• TASK INPUTS

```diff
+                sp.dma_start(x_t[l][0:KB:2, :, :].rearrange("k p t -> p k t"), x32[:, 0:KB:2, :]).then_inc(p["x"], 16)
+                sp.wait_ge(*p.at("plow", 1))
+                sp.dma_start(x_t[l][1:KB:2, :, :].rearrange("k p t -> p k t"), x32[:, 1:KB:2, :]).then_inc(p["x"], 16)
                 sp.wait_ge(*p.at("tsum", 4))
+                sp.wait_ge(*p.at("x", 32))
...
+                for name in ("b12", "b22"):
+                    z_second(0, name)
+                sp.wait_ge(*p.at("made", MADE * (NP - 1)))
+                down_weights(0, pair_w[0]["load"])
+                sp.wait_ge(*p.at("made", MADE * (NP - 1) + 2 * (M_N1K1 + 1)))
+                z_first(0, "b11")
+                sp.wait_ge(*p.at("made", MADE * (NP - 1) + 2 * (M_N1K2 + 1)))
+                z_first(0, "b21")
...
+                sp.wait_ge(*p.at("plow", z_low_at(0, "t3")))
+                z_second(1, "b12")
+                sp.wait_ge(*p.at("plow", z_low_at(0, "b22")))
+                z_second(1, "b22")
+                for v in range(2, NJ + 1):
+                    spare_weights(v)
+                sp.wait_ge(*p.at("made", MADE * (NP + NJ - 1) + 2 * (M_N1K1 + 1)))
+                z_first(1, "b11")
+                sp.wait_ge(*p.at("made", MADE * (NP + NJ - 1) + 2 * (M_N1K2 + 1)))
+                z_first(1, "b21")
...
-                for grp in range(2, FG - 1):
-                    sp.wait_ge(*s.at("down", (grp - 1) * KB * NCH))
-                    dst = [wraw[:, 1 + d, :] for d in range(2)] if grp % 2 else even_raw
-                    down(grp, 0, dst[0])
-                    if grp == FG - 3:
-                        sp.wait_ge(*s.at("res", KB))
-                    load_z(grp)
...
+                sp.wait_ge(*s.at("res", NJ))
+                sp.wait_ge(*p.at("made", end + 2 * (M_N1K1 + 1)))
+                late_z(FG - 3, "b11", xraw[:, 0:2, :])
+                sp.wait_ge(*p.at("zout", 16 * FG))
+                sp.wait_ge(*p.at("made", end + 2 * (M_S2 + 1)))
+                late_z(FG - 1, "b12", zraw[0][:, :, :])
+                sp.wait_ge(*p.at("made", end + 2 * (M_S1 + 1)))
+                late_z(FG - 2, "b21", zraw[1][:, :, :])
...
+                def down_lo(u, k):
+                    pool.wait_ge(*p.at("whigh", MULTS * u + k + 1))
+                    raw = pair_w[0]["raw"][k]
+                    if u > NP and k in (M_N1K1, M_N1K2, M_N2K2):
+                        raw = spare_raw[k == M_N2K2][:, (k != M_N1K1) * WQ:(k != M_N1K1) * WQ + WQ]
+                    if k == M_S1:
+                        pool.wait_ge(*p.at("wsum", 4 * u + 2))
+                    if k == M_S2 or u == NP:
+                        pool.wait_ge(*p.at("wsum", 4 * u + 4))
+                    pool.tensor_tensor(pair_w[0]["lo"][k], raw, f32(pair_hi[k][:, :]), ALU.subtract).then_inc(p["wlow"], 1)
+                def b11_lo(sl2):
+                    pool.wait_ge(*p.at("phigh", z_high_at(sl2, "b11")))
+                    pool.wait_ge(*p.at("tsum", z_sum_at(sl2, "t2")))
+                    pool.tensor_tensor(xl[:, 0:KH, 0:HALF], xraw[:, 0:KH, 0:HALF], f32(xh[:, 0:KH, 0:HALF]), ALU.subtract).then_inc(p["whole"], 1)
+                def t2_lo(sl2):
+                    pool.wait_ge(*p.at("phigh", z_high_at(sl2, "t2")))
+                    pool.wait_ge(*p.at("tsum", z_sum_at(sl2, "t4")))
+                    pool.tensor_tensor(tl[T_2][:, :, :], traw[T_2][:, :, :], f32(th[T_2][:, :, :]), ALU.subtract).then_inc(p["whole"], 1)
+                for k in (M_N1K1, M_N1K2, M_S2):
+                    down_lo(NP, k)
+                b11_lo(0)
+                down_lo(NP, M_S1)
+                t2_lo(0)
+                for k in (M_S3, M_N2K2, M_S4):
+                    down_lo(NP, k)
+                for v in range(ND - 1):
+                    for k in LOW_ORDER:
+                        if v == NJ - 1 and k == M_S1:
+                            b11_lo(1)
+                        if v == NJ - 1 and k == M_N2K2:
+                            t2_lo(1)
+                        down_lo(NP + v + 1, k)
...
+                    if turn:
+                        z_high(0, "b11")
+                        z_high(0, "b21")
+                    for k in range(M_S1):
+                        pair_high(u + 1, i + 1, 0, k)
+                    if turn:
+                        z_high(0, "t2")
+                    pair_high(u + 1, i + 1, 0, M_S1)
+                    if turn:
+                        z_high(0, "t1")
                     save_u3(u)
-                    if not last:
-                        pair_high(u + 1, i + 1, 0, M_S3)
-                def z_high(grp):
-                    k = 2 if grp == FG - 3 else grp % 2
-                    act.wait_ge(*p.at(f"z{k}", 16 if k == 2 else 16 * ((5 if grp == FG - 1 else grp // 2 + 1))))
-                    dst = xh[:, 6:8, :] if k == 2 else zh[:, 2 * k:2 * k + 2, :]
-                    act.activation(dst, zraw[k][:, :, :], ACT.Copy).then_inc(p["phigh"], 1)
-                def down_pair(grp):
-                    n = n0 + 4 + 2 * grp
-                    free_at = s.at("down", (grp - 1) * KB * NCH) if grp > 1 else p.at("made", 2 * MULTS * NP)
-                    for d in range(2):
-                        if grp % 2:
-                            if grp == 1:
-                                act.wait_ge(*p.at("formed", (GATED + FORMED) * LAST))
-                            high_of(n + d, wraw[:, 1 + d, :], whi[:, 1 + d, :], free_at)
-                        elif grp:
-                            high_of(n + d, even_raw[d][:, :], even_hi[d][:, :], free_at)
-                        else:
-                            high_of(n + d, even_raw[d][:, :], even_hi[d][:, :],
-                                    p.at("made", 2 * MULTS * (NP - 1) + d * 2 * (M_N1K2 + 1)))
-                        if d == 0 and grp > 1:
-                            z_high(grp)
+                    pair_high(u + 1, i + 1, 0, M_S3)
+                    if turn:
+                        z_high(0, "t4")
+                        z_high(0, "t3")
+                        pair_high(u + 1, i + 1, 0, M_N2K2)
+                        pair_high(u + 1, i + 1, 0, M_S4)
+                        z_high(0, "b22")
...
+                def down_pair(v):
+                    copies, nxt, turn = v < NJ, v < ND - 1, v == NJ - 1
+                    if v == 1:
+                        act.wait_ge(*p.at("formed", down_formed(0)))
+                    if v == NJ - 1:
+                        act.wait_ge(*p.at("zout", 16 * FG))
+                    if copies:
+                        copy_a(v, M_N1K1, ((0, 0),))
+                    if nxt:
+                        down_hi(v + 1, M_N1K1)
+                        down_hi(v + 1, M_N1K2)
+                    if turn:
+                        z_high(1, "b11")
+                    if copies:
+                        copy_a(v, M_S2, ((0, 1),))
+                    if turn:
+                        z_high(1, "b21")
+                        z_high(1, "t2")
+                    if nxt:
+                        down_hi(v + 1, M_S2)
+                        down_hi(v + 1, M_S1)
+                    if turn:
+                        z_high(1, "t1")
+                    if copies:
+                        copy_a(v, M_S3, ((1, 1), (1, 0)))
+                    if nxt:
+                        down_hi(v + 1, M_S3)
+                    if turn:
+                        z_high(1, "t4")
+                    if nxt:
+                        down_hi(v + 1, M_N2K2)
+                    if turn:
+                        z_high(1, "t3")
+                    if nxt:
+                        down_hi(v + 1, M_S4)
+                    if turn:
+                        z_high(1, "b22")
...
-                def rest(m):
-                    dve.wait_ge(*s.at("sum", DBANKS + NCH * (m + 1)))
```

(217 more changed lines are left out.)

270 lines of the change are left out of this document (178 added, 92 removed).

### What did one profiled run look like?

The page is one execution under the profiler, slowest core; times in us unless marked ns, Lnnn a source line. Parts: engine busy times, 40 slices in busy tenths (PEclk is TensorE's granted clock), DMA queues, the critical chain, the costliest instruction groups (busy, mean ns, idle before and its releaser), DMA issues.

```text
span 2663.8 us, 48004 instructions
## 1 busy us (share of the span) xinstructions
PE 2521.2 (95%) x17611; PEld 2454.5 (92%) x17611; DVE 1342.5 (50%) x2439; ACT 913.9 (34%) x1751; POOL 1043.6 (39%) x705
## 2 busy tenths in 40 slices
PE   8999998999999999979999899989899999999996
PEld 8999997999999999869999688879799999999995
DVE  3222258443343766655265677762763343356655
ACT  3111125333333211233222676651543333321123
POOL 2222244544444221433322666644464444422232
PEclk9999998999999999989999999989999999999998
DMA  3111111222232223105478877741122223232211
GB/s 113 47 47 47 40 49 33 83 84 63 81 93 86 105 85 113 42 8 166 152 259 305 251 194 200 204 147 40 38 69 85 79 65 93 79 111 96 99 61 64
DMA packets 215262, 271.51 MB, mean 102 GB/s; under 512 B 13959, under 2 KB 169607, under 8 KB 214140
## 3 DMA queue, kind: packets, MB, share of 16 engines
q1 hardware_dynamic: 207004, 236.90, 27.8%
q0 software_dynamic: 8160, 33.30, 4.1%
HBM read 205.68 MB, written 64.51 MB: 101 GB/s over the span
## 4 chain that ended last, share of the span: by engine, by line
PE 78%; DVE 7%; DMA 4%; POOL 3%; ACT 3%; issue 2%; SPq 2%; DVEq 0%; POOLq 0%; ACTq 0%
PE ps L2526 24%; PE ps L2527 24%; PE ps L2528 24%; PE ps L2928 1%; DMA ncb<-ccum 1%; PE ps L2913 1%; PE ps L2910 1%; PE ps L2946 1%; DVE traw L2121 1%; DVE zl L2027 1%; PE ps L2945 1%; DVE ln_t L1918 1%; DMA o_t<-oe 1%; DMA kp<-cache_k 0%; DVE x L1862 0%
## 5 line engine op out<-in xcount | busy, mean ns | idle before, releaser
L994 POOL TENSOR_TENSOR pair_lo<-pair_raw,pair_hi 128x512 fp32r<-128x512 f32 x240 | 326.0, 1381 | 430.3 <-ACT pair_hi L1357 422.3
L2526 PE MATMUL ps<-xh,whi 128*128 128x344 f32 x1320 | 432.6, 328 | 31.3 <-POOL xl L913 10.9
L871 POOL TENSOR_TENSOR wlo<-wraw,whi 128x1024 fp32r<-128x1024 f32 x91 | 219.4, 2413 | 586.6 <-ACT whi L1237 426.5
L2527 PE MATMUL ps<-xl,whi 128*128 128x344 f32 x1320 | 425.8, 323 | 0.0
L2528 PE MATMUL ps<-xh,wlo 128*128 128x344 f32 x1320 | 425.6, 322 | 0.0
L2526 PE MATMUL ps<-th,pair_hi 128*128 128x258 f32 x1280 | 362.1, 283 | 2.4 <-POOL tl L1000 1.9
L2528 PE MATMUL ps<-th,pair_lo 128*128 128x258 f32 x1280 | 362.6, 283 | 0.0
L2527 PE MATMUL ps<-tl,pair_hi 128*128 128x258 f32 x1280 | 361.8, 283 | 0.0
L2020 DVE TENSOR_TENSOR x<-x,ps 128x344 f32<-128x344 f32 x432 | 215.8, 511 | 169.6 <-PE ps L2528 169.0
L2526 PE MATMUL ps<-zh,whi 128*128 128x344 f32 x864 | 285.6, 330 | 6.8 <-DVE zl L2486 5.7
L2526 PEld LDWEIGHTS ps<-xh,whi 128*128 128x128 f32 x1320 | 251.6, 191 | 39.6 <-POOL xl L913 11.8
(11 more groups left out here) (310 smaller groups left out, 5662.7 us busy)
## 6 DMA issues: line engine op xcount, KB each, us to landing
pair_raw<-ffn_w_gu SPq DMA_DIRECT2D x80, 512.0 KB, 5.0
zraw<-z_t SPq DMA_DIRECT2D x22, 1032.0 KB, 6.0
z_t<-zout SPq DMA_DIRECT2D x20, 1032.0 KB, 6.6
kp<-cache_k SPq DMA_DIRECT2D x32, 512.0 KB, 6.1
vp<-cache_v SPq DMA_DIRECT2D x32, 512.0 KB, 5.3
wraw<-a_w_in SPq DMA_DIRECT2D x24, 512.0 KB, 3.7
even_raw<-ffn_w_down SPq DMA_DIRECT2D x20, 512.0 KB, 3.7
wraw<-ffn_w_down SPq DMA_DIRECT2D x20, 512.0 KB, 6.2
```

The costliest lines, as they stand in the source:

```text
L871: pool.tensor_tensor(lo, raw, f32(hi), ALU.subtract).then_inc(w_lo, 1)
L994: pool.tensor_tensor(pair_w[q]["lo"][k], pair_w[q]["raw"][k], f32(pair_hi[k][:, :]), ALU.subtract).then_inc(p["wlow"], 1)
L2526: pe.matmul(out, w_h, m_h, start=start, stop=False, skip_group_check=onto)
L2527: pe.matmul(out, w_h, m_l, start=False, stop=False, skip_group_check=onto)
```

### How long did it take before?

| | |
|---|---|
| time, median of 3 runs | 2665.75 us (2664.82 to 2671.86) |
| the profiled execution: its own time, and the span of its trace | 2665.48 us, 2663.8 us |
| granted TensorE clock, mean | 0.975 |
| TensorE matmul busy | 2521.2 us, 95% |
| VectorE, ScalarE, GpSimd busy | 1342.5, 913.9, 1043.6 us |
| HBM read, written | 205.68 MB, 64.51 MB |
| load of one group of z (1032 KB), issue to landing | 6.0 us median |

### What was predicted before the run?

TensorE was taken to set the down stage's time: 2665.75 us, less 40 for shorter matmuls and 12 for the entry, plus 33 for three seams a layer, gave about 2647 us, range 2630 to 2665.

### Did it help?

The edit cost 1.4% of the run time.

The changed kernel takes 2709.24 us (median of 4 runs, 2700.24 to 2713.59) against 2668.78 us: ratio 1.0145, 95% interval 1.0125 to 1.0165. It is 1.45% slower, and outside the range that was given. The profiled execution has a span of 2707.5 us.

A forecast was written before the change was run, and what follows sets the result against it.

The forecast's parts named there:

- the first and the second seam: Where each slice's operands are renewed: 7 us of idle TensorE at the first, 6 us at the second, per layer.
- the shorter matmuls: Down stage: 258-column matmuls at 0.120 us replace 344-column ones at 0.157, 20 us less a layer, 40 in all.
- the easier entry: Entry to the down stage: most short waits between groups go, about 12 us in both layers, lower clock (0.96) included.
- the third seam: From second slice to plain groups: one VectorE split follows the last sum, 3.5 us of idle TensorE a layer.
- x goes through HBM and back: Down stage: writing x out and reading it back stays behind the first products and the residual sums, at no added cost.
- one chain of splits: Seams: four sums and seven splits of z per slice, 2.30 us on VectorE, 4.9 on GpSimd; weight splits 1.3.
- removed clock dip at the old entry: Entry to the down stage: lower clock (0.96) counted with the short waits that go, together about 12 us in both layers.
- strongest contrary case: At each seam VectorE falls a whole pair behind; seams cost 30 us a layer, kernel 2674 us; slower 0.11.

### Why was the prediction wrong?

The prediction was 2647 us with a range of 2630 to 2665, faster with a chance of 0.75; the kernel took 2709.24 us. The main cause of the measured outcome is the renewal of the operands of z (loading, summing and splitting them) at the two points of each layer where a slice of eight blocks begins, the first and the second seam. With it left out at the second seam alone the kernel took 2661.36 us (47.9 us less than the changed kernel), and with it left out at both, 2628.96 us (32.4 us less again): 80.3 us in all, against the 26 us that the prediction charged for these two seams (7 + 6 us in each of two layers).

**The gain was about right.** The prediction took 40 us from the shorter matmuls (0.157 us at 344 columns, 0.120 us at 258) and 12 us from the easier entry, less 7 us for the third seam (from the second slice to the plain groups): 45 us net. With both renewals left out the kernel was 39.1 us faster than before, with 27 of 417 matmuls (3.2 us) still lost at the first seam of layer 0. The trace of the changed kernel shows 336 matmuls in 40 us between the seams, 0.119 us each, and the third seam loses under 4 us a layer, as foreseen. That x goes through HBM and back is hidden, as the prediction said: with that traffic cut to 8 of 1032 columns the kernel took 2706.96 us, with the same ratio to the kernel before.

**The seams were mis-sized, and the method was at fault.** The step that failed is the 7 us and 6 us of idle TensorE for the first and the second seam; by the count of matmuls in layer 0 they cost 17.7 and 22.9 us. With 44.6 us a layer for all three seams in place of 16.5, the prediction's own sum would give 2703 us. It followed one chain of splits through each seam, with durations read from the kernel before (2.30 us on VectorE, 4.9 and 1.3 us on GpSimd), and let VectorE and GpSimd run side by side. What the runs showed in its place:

• TASK REQUIREMENTS
Only one stretch of the entries above is wanted: the lines from the one containing "2521.2 us, 95% |" through the one containing "- strongest contrary". Please reproduce it exactly.

• WRITTEN ANSWER
| TensorE matmul busy | 2521.2 us, 95% |
| VectorE, ScalarE, GpSimd busy | 1342.5, 913.9, 1043.6 us |
| HBM read, written | 205.68 MB, 64.51 MB |
| load of one group of z (1032 KB), issue to landing | 6.0 us median |

### What was predicted before the run?

TensorE was taken to set the down stage's time: 2665.75 us, less 40 for shorter matmuls and 12 for the entry, plus 33 for three seams a layer, gave about 2647 us, range 2630 to 2665.

### Did it help?

The edit cost 1.4% of the run time.

The changed kernel takes 2709.24 us (median of 4 runs, 2700.24 to 2713.59) against 2668.78 us: ratio 1.0145, 95% interval 1.0125 to 1.0165. It is 1.45% slower, and outside the range that was given. The profiled execution has a span of 2707.5 us.

A forecast was written before the change was run, and what follows sets the result against it.

The forecast's parts named there:

- the first and the second seam: Where each slice's operands are renewed: 7 us of idle TensorE at the first, 6 us at the second, per layer.
- the shorter matmuls: Down stage: 258-column matmuls at 0.120 us replace 344-column ones at 0.157, 20 us less a layer, 40 in all.
- the easier entry: Entry to the down stage: most short waits between groups go, about 12 us in both layers, lower clock (0.96) included.
- the third seam: From second slice to plain groups: one VectorE split follows the last sum, 3.5 us of idle TensorE a layer.
- x goes through HBM and back: Down stage: writing x out and reading it back stays behind the first products and the residual sums, at no added cost.
- one chain of splits: Seams: four sums and seven splits of z per slice, 2.30 us on VectorE, 4.9 on GpSimd; weight splits 1.3.
- removed clock dip at the old entry: Entry to the down stage: lower clock (0.96) counted with the short waits that go, together about 12 us in both layers.
- strongest contrary case: At each seam VectorE falls a whole pair behind; seams cost 30 us a layer, kernel 2674 us; slower 0.11.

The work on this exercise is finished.